Information:
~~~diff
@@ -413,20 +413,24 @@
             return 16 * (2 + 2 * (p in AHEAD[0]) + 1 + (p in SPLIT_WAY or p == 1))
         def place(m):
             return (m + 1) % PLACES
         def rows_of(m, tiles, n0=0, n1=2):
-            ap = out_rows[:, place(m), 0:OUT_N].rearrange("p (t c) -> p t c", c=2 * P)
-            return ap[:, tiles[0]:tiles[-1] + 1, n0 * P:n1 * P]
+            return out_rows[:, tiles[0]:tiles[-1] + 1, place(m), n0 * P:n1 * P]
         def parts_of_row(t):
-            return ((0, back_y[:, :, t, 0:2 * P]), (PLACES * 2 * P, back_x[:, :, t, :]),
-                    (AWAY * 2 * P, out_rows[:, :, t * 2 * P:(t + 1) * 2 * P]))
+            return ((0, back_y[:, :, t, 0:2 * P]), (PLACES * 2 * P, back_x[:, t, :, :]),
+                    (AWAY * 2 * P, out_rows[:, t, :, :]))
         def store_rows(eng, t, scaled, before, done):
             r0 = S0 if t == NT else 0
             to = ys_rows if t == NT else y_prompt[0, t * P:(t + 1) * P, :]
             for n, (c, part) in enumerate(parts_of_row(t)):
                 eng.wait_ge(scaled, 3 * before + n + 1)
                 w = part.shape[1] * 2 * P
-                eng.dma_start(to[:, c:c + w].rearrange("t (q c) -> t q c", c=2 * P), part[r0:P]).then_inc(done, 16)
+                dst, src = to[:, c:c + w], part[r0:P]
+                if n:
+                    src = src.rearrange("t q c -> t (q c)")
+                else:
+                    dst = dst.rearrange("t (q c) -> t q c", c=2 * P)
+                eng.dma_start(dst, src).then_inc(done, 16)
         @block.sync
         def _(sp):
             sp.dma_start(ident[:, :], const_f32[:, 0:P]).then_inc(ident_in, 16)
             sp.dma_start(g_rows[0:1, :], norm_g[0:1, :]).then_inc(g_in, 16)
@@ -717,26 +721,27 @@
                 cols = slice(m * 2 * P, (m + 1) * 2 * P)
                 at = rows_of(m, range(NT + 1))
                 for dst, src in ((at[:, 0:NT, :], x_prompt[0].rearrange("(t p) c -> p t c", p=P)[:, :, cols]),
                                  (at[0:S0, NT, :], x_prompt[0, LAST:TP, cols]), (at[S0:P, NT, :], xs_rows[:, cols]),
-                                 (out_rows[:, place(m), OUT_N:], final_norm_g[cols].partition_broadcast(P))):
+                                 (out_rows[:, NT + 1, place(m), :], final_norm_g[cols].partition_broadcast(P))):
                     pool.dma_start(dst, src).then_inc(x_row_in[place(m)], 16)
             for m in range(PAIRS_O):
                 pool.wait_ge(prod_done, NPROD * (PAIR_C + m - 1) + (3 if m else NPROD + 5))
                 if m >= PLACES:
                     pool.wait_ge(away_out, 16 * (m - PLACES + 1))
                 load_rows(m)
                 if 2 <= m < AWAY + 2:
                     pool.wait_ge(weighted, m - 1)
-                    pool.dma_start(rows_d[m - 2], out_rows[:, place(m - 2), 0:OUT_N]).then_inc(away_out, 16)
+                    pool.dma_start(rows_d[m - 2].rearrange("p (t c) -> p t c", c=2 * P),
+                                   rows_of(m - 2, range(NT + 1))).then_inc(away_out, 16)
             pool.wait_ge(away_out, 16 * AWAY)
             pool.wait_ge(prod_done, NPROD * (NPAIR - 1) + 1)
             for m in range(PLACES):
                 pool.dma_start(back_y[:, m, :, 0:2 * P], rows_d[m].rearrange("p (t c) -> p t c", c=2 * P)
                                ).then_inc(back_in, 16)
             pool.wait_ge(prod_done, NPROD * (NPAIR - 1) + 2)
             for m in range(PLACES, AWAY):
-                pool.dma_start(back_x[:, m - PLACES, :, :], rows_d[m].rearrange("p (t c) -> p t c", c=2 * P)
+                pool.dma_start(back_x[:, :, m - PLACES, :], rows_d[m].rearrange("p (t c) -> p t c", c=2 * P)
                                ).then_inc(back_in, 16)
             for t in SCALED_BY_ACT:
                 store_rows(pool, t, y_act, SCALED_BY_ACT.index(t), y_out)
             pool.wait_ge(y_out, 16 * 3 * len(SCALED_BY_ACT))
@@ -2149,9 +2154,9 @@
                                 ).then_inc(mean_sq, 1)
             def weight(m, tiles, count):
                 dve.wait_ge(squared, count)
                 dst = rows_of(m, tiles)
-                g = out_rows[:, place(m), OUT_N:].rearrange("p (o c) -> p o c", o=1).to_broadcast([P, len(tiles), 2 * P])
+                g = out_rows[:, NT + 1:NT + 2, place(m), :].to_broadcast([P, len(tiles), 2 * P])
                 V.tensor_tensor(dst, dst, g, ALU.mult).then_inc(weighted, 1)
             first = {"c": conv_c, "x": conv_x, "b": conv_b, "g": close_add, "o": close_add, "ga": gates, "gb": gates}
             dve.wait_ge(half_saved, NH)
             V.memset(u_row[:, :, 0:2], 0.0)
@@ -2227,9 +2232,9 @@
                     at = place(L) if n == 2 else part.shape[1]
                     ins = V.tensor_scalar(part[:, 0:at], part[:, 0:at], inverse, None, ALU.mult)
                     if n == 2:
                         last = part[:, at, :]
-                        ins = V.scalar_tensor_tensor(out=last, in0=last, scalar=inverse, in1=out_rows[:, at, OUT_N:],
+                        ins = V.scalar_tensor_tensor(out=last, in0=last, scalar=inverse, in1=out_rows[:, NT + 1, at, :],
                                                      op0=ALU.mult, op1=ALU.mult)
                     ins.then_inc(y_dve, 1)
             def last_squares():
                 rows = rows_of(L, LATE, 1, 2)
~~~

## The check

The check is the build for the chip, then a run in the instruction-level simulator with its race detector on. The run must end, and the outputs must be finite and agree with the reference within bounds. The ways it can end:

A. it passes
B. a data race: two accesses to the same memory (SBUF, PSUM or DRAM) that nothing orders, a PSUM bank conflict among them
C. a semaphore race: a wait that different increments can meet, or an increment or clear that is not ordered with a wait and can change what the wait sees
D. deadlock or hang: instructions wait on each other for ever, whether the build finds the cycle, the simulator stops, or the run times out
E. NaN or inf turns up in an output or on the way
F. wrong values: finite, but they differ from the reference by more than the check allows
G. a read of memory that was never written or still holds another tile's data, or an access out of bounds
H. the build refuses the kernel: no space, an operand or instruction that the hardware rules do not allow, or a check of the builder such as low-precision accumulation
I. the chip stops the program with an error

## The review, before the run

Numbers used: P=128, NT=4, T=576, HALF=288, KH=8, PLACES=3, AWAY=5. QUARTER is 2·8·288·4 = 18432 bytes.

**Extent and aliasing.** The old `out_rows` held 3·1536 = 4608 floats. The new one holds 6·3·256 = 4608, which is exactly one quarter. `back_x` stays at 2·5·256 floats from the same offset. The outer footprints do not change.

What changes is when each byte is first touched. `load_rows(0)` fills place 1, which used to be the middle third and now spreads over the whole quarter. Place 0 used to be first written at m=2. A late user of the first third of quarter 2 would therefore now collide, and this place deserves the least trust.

Task item: Lines of the listing above that contain the word "before" should all be returned.

Reply:
         def store_rows(eng, t, scaled, before, done):
                 eng.wait_ge(scaled, 3 * before + n + 1)
## The review, before the run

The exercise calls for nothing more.